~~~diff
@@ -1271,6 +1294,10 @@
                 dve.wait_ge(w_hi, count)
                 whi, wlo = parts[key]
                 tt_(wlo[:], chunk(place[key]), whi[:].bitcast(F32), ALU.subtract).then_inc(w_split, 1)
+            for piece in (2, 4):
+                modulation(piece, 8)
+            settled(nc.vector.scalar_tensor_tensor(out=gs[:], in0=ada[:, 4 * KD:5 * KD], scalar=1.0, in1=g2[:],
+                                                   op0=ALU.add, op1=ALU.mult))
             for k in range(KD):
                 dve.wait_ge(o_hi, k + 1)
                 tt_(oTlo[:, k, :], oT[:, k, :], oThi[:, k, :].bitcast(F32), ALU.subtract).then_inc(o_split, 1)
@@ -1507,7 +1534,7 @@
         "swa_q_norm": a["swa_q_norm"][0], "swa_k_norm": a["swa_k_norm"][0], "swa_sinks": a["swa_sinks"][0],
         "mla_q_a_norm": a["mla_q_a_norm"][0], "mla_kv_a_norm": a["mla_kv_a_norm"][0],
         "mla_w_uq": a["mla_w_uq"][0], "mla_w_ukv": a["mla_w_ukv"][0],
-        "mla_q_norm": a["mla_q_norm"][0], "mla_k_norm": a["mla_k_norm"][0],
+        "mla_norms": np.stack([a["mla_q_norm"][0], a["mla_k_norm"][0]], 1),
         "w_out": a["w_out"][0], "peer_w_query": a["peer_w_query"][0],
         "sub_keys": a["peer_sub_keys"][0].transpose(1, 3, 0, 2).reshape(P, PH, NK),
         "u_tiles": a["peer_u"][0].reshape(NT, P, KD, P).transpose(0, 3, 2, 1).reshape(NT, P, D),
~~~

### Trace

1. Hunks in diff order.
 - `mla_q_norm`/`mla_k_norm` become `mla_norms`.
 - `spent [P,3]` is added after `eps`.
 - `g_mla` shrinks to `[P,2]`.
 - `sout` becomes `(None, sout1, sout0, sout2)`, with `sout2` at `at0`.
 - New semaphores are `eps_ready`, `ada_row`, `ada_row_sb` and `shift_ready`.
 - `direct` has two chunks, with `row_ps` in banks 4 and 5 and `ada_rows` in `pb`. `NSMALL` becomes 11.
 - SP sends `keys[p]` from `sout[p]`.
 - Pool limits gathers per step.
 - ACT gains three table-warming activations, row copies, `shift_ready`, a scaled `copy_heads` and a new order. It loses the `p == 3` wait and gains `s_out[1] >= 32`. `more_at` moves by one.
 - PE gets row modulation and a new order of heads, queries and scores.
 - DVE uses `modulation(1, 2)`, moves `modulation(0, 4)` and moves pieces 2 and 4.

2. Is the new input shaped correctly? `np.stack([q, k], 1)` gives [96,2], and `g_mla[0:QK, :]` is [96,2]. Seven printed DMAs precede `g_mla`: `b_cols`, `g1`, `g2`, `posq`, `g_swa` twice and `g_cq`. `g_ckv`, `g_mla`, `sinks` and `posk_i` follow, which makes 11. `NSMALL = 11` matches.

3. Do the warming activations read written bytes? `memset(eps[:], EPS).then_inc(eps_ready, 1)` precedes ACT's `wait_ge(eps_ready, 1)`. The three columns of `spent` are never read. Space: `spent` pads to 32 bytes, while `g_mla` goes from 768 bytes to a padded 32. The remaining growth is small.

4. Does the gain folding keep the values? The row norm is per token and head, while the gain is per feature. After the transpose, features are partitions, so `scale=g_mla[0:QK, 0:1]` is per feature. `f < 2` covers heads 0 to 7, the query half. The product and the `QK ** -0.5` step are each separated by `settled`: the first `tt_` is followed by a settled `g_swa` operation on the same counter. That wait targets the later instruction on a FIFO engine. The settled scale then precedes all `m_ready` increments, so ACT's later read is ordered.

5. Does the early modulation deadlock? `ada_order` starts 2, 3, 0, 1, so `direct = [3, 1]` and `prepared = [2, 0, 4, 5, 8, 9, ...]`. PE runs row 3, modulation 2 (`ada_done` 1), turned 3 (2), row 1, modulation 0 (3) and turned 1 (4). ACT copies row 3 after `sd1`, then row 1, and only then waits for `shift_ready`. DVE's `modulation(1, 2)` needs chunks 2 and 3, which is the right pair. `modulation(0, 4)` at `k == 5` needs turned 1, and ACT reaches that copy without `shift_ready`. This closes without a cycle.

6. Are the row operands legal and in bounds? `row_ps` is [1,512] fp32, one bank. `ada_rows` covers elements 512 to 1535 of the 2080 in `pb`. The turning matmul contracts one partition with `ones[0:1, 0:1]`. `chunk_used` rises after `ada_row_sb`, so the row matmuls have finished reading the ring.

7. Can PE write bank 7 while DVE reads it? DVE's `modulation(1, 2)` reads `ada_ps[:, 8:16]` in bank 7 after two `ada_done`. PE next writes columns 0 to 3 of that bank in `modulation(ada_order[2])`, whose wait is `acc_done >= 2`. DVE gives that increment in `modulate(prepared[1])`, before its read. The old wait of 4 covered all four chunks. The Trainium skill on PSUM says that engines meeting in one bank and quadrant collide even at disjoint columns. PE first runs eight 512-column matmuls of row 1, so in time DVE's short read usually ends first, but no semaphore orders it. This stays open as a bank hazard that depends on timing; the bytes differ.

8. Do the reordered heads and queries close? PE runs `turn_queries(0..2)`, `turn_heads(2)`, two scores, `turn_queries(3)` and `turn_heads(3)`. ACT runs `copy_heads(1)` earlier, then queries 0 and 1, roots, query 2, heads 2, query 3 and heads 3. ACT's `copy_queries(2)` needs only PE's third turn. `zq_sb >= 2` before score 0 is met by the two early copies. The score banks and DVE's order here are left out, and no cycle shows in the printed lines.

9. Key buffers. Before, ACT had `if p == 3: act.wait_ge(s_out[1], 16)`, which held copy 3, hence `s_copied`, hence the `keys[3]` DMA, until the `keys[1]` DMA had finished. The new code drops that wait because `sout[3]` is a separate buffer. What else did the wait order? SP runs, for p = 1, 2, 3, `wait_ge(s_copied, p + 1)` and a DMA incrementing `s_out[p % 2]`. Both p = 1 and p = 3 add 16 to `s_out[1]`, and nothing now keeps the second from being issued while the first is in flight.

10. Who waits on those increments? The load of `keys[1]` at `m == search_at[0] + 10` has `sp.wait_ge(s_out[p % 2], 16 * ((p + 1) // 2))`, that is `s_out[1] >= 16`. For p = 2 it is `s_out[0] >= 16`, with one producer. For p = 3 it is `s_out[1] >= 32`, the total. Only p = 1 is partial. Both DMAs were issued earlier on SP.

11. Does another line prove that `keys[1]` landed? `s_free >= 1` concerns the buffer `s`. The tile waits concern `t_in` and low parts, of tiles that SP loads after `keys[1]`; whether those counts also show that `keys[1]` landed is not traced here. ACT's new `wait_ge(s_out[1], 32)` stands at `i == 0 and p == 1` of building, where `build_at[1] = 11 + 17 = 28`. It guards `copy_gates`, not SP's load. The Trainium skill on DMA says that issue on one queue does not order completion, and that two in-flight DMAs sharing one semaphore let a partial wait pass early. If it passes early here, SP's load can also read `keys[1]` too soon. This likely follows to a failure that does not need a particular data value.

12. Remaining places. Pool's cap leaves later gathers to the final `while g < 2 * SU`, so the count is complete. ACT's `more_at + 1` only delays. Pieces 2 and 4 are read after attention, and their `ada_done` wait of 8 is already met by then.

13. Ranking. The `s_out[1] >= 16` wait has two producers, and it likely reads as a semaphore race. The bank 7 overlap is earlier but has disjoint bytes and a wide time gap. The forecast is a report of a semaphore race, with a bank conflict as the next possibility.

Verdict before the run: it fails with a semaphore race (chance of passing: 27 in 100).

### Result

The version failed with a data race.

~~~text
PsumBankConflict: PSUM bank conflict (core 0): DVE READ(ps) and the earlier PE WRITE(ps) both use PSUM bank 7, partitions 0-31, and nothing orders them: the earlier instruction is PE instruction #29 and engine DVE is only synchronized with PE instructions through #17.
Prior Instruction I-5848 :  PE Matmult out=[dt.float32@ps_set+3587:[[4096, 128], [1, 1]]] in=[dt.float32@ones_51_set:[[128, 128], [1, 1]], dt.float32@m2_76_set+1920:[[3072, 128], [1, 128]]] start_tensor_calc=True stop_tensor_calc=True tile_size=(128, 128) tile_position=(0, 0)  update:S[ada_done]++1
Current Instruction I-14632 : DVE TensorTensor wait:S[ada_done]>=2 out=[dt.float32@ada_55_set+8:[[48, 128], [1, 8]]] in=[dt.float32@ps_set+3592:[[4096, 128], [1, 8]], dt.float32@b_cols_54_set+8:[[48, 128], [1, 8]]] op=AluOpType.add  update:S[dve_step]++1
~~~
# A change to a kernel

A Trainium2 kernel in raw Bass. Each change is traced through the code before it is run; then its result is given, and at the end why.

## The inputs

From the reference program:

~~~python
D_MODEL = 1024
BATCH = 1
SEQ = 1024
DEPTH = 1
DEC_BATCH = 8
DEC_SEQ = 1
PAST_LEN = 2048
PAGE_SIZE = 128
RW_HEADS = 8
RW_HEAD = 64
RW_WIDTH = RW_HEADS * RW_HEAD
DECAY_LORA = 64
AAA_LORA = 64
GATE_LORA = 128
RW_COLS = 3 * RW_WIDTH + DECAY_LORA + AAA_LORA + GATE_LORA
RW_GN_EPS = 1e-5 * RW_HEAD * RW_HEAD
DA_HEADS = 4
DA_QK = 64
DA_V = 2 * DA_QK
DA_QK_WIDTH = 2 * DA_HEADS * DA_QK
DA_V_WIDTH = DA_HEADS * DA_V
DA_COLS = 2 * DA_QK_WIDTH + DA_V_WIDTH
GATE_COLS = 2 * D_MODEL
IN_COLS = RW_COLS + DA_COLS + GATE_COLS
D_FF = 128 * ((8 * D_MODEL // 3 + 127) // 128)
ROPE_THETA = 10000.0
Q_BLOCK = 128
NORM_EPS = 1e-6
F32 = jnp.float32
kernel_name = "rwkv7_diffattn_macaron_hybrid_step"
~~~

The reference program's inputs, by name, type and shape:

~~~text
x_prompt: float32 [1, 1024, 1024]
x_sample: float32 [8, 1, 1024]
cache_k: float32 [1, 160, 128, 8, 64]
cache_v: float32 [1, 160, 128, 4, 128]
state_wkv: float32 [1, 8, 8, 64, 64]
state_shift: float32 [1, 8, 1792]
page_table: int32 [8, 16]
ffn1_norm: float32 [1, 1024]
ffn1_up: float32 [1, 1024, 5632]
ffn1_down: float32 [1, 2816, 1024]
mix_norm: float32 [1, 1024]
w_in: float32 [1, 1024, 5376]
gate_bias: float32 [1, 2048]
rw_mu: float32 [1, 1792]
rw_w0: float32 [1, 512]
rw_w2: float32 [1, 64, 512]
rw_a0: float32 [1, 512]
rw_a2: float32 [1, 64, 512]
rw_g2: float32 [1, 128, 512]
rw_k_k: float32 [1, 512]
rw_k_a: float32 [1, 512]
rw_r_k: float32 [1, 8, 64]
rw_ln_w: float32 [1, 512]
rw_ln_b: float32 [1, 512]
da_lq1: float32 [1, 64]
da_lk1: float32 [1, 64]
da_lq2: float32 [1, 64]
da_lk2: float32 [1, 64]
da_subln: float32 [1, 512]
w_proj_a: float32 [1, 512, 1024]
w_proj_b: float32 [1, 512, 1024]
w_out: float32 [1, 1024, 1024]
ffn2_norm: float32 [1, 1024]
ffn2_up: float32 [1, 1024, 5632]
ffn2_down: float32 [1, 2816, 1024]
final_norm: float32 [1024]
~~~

**Directions**
Which lines run from the one holding "two chunks, with" through the one holding "4. Does the" in the records above? Repeat them exactly, both included, and nothing more.

**Response to this exercise**
 - `direct` has two chunks, with `row_ps` in banks 4 and 5 and `ada_rows` in `pb`. `NSMALL` becomes 11.
 - SP sends `keys[p]` from `sout[p]`.
 - Pool limits gathers per step.
 - ACT gains three table-warming activations, row copies, `shift_ready`, a scaled `copy_heads` and a new order. It loses the `p == 3` wait and gains `s_out[1] >= 32`. `more_at` moves by one.
 - PE gets row modulation and a new order of heads, queries and scores.
 - DVE uses `modulation(1, 2)`, moves `modulation(0, 4)` and moves pieces 2 and 4.

2. Is the new input shaped correctly? `np.stack([q, k], 1)` gives [96,2], and `g_mla[0:QK, :]` is [96,2]. Seven printed DMAs precede `g_mla`: `b_cols`, `g1`, `g2`, `posq`, `g_swa` twice and `g_cq`. `g_ckv`, `g_mla`, `sinks` and `posk_i` follow, which makes 11. `NSMALL = 11` matches.

3. Do the warming activations read written bytes? `memset(eps[:], EPS).then_inc(eps_ready, 1)` precedes ACT's `wait_ge(eps_ready, 1)`. The three columns of `spent` are never read. Space: `spent` pads to 32 bytes, while `g_mla` goes from 768 bytes to a padded 32. The remaining growth is small.

4. Does the gain folding keep the values? The row norm is per token and head, while the gain is per feature. After the transpose, features are partitions, so `scale=g_mla[0:QK, 0:1]` is per feature. `f < 2` covers heads 0 to 7, the query half. The product and the `QK ** -0.5` step are each separated by `settled`: the first `tt_` is followed by a settled `g_swa` operation on the same counter. That wait targets the later instruction on a FIFO engine. The settled scale then precedes all `m_ready` increments, so ACT's later read is ordered.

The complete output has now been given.